Data for this task:
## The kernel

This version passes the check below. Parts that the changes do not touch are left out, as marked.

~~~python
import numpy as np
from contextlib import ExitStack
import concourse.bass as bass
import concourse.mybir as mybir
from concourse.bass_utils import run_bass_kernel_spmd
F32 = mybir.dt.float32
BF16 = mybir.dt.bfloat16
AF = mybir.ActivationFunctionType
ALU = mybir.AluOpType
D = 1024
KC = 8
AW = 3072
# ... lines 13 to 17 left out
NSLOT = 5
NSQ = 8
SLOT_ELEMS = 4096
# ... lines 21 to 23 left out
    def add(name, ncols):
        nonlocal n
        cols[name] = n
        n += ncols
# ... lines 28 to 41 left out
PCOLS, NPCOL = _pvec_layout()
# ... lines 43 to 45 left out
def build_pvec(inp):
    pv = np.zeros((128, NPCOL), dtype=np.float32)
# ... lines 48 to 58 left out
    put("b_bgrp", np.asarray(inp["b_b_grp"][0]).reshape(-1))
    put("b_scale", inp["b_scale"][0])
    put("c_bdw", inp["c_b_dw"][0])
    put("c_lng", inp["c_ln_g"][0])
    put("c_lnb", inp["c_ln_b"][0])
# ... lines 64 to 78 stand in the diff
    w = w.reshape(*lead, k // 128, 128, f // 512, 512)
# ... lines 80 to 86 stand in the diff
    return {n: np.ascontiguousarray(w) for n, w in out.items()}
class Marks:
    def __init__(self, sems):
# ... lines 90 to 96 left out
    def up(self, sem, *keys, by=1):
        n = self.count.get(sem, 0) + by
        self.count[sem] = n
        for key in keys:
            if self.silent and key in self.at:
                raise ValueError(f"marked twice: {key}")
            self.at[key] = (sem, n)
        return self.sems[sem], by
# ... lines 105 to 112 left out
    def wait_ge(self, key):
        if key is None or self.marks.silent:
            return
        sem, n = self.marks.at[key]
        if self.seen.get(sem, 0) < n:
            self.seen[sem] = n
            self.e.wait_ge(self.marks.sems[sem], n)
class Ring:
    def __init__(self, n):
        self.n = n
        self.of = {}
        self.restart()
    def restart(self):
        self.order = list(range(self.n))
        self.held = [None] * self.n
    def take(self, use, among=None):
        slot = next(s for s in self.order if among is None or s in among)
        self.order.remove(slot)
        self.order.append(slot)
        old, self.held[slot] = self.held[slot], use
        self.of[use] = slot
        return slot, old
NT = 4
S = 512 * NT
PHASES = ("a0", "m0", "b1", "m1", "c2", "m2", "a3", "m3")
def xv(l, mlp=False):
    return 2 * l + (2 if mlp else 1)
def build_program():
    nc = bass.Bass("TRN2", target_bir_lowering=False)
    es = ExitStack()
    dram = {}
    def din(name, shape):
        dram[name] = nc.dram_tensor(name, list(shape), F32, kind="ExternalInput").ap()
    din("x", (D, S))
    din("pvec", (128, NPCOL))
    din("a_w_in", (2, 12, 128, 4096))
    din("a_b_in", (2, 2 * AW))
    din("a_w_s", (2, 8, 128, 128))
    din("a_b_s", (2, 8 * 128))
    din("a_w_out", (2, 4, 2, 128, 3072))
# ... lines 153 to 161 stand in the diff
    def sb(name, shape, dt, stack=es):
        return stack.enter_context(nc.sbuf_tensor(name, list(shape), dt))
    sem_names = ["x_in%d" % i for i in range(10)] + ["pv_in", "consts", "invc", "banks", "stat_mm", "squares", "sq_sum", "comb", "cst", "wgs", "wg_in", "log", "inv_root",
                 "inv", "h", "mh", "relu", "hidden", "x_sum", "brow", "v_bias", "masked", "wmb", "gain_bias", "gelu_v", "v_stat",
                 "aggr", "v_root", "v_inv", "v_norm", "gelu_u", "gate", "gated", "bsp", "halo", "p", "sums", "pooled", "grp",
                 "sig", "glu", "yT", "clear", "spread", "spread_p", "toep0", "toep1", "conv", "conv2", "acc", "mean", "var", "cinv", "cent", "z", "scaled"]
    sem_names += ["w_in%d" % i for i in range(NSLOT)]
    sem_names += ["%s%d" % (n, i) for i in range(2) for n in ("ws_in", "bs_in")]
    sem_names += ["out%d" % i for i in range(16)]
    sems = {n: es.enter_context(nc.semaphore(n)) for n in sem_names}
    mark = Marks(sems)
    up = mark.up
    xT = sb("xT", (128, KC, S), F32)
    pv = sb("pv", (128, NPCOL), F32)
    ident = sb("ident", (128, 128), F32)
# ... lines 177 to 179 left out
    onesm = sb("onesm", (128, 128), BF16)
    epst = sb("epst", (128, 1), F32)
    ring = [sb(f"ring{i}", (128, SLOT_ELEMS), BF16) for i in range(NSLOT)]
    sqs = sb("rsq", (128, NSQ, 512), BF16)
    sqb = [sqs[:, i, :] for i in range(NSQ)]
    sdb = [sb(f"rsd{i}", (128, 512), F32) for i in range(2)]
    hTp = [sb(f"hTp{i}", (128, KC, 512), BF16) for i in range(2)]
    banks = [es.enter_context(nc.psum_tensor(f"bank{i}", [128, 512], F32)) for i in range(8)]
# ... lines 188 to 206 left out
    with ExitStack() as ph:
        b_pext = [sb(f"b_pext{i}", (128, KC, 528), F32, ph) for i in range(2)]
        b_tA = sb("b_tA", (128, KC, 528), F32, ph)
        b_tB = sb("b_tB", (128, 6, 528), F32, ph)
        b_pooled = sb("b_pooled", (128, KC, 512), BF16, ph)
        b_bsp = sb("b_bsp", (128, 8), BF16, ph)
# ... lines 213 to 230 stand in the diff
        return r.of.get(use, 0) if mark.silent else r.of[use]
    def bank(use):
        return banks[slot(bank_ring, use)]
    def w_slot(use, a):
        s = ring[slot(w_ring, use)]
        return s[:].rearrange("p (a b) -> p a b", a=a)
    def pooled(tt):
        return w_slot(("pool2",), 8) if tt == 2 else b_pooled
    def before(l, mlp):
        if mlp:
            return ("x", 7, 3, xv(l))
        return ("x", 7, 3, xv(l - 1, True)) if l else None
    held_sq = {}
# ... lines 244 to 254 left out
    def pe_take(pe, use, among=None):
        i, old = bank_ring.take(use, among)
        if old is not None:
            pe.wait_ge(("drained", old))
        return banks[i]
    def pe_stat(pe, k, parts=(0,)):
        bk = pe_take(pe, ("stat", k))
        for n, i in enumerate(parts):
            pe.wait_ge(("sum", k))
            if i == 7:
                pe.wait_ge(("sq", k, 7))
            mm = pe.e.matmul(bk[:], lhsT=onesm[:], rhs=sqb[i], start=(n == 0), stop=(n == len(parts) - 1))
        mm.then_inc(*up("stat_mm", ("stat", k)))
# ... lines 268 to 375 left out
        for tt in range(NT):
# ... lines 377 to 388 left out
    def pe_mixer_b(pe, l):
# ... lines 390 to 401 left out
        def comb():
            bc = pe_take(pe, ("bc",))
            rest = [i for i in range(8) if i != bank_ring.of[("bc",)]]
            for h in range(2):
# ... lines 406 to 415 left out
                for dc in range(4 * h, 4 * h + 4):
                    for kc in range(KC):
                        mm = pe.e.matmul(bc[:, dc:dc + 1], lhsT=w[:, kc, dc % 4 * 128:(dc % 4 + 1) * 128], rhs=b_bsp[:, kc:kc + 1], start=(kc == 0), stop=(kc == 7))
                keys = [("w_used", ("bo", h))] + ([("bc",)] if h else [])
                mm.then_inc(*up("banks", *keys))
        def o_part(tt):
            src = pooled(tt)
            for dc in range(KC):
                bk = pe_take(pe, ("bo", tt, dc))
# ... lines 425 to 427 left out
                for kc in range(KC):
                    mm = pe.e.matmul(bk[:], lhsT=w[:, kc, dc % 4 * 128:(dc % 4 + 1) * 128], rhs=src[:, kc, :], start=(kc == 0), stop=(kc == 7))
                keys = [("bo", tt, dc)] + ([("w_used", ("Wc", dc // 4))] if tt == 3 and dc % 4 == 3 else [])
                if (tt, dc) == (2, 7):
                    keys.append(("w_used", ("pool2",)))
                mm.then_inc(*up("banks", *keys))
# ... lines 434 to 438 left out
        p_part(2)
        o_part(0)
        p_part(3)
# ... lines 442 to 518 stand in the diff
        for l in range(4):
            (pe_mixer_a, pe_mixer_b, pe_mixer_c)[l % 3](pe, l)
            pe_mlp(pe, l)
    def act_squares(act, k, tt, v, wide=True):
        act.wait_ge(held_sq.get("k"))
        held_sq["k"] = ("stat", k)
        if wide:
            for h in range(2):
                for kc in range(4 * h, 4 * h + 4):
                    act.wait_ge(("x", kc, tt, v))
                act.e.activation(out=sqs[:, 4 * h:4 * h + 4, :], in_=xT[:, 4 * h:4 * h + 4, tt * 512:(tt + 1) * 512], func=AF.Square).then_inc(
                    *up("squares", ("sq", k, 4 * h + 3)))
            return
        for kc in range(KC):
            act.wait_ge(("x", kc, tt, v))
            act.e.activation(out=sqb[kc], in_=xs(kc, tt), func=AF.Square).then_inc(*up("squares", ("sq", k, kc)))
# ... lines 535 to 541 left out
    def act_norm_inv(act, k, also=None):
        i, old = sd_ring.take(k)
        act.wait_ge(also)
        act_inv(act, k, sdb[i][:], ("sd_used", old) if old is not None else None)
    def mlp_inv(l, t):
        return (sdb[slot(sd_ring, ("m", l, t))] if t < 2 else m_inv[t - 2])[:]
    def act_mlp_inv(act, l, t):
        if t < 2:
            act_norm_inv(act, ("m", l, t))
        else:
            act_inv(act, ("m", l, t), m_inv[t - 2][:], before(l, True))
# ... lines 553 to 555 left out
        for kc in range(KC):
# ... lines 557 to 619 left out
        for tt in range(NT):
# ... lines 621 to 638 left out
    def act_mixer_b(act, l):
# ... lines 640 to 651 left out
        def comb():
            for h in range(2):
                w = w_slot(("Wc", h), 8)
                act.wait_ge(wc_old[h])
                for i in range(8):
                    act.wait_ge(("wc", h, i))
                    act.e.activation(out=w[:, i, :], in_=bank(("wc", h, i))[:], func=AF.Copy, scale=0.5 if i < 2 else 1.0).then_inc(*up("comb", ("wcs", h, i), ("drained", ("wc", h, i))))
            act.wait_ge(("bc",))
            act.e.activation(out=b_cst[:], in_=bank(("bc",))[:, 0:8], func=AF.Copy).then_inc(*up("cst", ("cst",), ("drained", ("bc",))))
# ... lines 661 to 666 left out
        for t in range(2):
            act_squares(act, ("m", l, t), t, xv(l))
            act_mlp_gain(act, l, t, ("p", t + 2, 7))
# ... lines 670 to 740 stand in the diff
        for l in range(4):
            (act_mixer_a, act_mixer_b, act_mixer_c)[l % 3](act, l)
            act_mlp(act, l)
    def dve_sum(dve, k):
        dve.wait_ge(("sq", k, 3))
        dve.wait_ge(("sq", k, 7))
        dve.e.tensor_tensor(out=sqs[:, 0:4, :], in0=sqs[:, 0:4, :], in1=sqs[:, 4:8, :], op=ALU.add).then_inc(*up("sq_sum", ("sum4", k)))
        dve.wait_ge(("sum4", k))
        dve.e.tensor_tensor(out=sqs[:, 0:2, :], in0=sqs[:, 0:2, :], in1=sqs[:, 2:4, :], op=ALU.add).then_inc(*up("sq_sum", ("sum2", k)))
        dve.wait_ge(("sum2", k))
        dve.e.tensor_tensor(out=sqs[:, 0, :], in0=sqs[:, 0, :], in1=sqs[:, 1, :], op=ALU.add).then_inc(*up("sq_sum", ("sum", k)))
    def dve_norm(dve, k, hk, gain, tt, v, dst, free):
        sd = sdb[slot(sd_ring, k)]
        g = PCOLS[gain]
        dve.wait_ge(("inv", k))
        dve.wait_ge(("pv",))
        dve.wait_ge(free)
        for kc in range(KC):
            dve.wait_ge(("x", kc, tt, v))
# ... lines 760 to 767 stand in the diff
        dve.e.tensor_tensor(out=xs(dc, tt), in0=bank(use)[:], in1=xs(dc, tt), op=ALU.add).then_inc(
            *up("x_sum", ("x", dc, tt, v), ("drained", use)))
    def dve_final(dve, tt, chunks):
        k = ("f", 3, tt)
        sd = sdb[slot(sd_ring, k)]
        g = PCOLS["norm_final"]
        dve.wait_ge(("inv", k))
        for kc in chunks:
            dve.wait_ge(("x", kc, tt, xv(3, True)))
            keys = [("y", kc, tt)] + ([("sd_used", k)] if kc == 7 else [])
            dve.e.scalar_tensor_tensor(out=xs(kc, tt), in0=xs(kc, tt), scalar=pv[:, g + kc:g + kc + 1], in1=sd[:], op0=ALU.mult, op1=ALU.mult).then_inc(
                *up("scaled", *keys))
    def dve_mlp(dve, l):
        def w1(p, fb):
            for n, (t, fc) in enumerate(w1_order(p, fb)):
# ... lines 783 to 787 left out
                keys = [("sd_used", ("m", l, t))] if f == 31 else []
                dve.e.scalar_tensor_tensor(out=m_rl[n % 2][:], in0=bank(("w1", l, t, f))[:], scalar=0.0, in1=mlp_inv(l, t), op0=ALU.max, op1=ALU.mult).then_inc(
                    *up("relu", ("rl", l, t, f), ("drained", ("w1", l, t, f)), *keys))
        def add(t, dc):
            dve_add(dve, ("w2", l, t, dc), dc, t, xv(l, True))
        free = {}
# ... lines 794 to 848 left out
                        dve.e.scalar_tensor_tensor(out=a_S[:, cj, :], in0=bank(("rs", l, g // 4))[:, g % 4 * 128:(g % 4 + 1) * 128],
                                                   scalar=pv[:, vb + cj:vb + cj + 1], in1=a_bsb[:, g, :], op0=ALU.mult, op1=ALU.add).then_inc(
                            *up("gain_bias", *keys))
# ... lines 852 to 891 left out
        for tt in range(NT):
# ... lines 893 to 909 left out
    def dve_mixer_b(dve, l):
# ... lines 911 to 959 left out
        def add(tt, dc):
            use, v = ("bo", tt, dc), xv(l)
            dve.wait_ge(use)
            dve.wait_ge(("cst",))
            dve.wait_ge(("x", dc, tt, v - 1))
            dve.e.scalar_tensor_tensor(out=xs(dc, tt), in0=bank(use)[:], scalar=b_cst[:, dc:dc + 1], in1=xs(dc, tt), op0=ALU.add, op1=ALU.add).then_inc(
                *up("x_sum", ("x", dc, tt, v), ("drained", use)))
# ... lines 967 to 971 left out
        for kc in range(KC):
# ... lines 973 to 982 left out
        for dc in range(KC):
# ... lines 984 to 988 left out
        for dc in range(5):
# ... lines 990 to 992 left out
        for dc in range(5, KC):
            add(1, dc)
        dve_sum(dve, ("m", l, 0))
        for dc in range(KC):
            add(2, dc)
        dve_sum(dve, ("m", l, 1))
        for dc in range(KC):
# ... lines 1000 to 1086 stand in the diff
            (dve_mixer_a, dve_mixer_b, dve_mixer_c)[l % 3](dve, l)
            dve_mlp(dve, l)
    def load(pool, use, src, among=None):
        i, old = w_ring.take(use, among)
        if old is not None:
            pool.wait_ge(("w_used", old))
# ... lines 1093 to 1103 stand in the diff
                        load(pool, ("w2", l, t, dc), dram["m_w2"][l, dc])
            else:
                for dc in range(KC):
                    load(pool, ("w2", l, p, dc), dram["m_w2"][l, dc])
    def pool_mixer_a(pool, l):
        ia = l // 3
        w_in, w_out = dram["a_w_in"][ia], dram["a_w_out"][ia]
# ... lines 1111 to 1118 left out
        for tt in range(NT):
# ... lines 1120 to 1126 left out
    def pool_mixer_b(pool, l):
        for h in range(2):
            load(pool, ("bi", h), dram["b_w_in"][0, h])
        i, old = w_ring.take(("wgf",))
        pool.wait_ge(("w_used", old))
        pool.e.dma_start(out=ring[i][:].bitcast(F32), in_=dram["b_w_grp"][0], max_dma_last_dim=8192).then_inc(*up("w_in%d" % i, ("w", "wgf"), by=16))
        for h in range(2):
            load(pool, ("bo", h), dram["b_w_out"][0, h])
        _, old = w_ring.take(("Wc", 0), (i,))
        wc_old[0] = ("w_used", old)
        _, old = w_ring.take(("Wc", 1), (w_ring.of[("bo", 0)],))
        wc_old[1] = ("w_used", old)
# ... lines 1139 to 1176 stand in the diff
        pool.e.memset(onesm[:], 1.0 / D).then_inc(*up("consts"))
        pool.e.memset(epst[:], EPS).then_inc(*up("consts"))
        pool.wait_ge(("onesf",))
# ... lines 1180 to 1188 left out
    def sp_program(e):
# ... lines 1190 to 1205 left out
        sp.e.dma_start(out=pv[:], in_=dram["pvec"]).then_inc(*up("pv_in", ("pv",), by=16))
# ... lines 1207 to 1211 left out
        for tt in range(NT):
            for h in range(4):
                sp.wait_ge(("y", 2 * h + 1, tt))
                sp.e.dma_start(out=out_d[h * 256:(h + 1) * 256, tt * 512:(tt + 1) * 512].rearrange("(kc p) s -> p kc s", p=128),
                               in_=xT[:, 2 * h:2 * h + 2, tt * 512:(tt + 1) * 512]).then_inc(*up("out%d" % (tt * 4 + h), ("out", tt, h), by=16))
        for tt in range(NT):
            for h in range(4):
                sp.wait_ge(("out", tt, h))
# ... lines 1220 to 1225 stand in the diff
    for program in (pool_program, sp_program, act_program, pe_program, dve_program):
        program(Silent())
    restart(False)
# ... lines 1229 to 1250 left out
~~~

Your task:
Look at the material above and copy, word for word, its lines from the first through the one containing "# ... lines 28 to 41 left out".

Solution to this exercise:
## The kernel

This version passes the check below. Parts that the changes do not touch are left out, as marked.

~~~python
import numpy as np
from contextlib import ExitStack
import concourse.bass as bass
import concourse.mybir as mybir
from concourse.bass_utils import run_bass_kernel_spmd
F32 = mybir.dt.float32
BF16 = mybir.dt.bfloat16
AF = mybir.ActivationFunctionType
ALU = mybir.AluOpType
D = 1024
KC = 8
AW = 3072
# ... lines 13 to 17 left out
NSLOT = 5
NSQ = 8
SLOT_ELEMS = 4096
# ... lines 21 to 23 left out
    def add(name, ncols):
        nonlocal n
        cols[name] = n
        n += ncols
# ... lines 28 to 41 left out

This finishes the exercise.